In the listing below, find each line that holds the string "piece" and copy it.
Content starts
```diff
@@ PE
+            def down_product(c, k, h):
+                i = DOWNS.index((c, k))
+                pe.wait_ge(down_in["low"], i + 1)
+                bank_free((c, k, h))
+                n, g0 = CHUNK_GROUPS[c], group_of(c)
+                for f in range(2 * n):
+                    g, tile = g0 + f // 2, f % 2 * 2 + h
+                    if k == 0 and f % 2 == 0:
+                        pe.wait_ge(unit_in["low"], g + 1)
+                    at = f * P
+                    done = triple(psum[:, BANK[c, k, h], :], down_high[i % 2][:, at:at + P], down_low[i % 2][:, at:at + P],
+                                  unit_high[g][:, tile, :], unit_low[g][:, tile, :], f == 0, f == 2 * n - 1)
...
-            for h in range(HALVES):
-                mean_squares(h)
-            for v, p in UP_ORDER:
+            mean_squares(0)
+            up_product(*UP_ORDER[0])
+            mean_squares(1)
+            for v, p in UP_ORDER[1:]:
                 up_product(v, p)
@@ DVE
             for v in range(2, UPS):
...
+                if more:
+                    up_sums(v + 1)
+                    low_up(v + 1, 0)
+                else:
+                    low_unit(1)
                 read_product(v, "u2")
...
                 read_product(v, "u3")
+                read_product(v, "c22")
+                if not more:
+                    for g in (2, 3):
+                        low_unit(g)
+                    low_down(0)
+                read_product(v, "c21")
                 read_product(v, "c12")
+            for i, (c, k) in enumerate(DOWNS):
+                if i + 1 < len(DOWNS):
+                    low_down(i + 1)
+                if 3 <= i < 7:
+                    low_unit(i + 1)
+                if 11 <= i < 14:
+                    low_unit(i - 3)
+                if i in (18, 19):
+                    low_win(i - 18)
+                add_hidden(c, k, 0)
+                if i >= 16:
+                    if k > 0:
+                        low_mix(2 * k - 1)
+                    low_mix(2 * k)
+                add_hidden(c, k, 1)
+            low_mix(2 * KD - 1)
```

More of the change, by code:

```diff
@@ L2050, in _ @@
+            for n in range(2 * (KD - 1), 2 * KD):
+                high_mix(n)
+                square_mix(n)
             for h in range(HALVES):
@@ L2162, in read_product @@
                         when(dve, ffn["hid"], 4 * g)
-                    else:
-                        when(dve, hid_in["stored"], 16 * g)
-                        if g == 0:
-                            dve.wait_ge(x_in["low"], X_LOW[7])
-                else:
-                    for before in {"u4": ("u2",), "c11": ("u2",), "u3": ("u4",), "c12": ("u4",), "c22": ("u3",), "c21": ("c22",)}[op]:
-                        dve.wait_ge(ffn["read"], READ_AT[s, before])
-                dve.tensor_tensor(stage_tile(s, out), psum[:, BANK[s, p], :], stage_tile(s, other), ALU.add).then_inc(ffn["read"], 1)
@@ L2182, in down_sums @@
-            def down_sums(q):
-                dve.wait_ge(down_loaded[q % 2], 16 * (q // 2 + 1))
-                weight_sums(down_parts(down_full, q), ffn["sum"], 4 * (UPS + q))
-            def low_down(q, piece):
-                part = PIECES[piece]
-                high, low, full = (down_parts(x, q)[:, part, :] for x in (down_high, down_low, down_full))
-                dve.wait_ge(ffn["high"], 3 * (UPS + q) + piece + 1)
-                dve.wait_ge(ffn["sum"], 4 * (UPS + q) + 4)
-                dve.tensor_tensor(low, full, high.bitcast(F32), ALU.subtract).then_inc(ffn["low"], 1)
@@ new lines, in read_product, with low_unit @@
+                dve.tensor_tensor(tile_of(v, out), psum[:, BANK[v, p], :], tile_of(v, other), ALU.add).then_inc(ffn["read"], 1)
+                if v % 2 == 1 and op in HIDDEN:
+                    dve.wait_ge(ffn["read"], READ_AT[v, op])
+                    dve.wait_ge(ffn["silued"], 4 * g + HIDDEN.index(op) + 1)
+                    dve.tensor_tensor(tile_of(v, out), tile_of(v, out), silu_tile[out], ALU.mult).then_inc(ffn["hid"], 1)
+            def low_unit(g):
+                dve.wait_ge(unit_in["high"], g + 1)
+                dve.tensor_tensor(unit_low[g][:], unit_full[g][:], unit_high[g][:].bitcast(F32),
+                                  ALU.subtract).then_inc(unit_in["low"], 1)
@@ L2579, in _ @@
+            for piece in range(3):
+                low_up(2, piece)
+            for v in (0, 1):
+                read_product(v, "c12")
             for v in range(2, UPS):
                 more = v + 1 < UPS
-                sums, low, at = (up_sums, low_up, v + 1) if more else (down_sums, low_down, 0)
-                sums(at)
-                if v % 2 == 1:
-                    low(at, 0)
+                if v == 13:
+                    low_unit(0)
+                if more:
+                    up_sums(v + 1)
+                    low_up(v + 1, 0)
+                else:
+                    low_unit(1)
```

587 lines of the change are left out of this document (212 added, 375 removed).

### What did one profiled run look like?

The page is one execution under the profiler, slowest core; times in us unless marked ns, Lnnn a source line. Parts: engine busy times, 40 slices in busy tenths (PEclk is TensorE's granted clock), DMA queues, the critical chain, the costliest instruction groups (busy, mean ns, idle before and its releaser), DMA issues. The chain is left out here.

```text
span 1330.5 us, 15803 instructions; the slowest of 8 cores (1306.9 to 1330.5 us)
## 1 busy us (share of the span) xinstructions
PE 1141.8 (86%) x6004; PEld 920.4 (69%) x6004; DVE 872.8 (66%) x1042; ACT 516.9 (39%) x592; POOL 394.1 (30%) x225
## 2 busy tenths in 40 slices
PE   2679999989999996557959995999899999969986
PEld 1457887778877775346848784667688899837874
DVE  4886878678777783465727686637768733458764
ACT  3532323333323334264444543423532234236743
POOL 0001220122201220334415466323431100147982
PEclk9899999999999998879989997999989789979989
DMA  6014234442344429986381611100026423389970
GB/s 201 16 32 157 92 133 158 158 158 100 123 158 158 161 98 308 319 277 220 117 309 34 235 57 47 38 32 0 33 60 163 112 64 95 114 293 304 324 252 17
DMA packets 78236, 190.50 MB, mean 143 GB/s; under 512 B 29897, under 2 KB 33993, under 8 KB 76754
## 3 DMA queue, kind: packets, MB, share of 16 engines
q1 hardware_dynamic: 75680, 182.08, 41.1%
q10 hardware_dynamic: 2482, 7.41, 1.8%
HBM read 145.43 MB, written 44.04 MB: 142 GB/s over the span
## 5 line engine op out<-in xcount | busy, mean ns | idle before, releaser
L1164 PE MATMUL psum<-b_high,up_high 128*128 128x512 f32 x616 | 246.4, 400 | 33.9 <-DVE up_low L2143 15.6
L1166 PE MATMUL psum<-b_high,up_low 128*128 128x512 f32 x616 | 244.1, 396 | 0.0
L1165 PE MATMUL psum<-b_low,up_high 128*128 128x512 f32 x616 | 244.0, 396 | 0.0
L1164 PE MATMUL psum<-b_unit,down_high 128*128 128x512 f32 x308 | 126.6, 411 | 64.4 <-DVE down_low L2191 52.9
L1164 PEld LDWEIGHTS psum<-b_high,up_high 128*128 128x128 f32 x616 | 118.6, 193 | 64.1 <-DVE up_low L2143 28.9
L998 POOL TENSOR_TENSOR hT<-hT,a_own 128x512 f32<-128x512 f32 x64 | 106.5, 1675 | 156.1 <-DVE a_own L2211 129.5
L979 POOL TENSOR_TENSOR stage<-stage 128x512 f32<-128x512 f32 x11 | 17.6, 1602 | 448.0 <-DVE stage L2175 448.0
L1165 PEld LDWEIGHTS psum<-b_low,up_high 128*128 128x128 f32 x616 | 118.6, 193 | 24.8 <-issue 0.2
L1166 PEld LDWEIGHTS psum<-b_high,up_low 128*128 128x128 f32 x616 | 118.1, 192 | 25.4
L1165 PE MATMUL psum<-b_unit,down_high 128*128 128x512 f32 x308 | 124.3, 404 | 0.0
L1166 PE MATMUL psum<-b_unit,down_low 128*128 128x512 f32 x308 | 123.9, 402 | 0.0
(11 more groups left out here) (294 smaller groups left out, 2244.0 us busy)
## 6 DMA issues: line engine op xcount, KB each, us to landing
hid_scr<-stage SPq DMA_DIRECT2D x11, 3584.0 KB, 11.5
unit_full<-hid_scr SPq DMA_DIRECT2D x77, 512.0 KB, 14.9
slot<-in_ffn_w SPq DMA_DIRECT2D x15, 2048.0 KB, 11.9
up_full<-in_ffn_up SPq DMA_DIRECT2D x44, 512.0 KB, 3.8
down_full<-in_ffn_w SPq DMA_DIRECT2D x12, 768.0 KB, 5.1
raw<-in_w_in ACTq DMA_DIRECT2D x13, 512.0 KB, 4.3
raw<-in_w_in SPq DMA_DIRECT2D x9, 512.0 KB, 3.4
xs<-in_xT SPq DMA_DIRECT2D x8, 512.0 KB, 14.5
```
Content ends
Content starts
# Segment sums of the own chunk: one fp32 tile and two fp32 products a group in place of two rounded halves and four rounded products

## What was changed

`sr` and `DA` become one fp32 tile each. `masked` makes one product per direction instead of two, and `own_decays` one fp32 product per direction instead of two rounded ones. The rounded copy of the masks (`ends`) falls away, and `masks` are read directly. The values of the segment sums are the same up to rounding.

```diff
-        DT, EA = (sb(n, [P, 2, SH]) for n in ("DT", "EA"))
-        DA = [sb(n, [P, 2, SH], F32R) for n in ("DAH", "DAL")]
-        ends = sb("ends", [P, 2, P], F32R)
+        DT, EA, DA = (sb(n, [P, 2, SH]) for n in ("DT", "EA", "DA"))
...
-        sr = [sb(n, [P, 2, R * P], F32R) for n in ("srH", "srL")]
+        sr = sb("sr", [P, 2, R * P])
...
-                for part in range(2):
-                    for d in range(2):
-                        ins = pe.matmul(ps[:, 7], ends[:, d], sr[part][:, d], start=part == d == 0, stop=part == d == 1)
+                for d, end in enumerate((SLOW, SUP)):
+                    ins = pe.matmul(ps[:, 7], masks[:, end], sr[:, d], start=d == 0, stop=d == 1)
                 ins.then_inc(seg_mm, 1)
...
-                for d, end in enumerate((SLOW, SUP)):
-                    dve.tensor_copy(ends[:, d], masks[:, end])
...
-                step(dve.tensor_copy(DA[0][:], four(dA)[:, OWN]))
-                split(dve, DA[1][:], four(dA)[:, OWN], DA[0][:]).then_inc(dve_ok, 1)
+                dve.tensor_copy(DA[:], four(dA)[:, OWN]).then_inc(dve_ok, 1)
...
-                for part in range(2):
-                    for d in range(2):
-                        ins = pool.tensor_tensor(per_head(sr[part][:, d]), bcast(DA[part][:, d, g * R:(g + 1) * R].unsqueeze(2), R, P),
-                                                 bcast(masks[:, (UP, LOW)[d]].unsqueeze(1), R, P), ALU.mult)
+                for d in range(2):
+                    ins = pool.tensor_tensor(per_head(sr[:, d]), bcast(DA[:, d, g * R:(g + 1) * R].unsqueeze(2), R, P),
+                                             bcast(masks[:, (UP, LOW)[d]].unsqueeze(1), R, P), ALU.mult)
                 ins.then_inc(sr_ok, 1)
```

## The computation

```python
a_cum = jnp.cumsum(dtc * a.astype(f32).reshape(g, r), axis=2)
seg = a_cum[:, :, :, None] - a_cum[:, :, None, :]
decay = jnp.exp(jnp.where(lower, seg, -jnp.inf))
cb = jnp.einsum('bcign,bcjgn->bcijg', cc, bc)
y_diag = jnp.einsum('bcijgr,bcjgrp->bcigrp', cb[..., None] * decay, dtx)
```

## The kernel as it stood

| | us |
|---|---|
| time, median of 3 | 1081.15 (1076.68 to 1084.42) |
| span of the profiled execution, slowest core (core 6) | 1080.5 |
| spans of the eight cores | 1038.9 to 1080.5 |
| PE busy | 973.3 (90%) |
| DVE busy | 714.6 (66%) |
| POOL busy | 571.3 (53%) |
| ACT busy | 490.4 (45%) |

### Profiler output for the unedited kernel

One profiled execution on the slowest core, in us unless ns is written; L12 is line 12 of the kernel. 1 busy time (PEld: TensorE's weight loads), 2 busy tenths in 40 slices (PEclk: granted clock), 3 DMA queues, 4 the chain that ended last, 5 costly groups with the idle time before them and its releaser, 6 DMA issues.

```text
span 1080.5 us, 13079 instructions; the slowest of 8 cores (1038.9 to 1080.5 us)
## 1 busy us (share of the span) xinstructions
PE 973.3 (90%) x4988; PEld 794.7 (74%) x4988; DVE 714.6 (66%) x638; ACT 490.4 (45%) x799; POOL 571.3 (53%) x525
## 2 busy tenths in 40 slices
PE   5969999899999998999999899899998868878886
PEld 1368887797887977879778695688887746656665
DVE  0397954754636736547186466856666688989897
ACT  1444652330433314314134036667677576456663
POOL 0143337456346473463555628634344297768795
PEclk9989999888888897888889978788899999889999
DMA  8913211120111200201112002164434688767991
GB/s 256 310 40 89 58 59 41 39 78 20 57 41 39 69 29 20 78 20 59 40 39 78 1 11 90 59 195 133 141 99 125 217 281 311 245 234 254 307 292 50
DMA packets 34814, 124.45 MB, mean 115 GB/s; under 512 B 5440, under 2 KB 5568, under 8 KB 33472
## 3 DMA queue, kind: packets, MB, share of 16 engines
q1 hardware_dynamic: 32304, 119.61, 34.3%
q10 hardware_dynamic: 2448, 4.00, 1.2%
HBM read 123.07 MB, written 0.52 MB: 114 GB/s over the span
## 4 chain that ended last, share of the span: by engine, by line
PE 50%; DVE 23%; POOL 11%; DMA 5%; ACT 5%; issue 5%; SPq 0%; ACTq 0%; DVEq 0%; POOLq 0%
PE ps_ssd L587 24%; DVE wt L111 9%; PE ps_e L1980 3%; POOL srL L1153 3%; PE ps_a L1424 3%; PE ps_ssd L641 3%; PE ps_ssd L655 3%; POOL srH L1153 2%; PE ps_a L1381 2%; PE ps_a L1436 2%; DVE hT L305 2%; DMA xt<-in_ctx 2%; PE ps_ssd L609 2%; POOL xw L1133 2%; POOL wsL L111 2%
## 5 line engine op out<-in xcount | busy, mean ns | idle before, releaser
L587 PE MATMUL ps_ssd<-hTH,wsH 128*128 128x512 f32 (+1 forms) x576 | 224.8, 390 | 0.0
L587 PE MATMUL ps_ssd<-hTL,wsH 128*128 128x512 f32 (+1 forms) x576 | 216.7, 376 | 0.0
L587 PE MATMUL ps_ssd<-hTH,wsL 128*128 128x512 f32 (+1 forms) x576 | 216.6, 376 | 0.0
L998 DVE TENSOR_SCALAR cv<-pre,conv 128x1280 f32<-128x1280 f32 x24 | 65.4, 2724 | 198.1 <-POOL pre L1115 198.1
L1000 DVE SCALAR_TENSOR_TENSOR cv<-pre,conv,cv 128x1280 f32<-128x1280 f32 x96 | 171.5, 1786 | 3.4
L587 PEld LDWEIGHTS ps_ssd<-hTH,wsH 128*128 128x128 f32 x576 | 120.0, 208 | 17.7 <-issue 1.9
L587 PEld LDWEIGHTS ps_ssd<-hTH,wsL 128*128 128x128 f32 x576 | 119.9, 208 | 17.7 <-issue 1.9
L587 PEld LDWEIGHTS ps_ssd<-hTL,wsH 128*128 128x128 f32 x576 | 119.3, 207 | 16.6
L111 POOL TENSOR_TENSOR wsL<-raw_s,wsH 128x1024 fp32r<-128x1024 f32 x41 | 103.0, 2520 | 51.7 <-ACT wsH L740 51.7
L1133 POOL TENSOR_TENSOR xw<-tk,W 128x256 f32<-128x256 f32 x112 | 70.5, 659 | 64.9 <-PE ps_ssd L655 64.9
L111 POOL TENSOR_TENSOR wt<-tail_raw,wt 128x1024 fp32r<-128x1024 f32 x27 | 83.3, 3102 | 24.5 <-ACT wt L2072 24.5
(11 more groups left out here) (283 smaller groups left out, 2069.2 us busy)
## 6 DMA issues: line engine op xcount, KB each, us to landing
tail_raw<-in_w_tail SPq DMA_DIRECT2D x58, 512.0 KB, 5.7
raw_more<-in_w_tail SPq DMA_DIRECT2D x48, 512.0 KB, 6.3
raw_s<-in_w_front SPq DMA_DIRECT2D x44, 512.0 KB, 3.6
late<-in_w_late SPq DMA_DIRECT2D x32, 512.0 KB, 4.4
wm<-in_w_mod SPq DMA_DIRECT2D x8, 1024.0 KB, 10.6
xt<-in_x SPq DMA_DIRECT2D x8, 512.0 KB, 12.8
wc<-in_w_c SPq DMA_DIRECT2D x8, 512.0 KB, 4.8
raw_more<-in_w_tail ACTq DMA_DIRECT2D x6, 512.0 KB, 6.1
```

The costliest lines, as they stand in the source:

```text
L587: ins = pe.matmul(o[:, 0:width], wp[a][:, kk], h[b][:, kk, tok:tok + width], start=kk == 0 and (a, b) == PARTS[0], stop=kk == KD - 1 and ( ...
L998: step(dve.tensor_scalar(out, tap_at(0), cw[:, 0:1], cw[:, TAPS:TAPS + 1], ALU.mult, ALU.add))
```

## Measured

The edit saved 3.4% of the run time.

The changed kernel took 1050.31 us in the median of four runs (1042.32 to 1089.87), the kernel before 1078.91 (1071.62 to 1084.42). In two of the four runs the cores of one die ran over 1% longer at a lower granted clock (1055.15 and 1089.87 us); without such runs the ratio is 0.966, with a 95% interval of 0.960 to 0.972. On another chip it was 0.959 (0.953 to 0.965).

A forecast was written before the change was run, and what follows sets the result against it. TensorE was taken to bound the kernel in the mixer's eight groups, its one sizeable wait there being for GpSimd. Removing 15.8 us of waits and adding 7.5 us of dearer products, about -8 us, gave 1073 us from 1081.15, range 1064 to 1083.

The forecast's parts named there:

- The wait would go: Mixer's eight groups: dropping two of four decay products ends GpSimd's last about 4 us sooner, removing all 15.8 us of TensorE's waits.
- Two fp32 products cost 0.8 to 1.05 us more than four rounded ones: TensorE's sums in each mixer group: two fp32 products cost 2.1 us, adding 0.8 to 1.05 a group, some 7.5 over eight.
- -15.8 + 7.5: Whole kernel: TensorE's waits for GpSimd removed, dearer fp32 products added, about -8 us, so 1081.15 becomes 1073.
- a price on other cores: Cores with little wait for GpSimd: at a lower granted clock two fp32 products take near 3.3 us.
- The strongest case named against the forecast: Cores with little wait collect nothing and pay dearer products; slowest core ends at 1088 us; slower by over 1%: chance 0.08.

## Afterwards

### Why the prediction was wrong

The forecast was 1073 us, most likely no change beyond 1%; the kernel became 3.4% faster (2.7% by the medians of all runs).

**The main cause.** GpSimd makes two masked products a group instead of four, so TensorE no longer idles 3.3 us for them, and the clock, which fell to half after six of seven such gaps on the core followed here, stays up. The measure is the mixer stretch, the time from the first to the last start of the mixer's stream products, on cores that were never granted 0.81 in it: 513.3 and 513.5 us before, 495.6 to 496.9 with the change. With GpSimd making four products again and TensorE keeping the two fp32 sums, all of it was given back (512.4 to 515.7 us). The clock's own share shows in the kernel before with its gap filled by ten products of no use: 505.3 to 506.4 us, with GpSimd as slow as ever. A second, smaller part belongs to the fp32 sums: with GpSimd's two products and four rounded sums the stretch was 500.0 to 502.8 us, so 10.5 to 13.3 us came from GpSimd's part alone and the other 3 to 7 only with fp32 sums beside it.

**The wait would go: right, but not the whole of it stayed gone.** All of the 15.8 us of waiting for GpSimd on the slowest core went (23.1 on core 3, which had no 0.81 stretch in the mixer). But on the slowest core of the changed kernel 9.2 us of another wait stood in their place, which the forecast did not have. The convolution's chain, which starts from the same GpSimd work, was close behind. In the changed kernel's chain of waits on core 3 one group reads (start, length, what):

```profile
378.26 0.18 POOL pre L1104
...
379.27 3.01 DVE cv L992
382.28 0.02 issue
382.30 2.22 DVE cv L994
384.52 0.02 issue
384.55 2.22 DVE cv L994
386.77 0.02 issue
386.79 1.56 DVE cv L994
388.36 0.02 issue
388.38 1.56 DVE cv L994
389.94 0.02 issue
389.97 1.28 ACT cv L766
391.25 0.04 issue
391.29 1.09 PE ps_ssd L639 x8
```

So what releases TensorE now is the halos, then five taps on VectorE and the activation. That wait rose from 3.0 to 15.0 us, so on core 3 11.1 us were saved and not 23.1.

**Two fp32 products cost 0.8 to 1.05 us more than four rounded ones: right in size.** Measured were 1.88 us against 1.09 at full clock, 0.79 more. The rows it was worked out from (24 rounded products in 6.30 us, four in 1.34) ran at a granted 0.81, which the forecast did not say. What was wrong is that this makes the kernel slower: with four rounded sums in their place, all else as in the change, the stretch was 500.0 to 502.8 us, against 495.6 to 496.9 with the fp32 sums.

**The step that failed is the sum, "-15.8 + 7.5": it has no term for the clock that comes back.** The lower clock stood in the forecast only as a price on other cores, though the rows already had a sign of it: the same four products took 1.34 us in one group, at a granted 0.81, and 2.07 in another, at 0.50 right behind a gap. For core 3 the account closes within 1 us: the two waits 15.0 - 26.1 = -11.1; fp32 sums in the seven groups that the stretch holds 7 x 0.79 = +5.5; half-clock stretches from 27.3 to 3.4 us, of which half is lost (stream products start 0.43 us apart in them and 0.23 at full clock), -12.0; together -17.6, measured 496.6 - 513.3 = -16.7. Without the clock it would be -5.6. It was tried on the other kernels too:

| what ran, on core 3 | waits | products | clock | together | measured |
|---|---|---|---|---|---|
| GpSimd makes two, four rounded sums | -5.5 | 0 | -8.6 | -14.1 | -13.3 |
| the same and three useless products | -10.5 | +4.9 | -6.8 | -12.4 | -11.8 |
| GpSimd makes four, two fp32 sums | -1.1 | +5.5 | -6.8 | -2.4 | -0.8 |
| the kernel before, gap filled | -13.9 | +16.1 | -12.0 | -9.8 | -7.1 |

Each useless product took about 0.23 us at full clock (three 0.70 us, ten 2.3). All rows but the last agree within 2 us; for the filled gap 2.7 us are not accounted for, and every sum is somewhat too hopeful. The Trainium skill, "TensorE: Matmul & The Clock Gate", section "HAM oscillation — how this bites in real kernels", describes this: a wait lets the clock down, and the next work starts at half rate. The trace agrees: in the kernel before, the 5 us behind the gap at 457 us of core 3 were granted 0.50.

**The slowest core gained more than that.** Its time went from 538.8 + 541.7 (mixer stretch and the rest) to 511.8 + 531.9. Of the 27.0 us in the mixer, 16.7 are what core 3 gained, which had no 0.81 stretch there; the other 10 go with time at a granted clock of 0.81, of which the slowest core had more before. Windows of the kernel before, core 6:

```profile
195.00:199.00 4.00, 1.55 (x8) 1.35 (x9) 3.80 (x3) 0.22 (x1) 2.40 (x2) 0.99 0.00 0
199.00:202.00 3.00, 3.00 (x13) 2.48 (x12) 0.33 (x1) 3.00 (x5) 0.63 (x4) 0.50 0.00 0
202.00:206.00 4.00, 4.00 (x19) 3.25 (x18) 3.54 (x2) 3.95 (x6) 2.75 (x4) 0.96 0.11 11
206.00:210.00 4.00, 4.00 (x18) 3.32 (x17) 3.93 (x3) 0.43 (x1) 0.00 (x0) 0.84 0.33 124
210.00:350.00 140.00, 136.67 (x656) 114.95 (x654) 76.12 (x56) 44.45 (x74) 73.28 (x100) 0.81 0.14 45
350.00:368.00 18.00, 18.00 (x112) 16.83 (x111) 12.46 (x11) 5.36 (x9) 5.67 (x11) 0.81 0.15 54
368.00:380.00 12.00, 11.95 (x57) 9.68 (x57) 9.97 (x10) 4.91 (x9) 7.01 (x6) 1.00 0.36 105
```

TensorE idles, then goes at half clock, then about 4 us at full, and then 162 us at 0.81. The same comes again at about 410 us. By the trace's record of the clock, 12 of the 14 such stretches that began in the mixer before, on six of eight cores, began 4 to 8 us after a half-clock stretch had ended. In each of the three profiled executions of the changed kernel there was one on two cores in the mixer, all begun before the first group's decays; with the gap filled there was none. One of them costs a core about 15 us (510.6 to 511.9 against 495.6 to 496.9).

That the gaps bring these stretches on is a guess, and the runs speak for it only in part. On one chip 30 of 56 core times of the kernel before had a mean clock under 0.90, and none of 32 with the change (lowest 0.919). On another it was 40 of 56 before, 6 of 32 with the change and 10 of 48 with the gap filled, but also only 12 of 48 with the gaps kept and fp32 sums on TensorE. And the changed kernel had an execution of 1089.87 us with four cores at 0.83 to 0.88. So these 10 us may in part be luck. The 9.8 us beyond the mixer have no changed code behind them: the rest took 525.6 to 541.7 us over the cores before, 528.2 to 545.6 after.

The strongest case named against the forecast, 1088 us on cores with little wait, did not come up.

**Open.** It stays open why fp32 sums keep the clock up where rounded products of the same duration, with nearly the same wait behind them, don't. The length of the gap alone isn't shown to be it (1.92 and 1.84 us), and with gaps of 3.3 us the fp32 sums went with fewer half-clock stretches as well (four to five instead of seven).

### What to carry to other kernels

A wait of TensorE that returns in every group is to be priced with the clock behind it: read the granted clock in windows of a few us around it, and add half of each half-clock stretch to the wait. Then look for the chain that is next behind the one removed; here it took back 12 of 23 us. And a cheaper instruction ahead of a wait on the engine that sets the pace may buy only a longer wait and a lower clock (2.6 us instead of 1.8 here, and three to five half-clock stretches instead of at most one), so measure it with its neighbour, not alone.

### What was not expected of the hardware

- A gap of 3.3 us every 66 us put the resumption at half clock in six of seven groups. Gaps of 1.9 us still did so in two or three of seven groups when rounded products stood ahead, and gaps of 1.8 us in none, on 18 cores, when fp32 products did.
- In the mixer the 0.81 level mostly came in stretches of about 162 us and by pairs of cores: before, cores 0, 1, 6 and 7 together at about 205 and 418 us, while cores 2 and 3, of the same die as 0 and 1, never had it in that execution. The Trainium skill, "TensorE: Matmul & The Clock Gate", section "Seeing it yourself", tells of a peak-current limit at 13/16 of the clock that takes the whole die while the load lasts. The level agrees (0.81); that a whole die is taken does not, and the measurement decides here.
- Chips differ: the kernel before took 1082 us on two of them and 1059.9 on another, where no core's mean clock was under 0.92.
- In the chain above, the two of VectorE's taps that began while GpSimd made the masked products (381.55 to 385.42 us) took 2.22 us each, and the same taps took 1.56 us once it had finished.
Content ends
[Response area]
-            def low_down(q, piece):
-                part = PIECES[piece]
-                dve.wait_ge(ffn["high"], 3 * (UPS + q) + piece + 1)
+            for piece in range(3):
+                low_up(2, piece)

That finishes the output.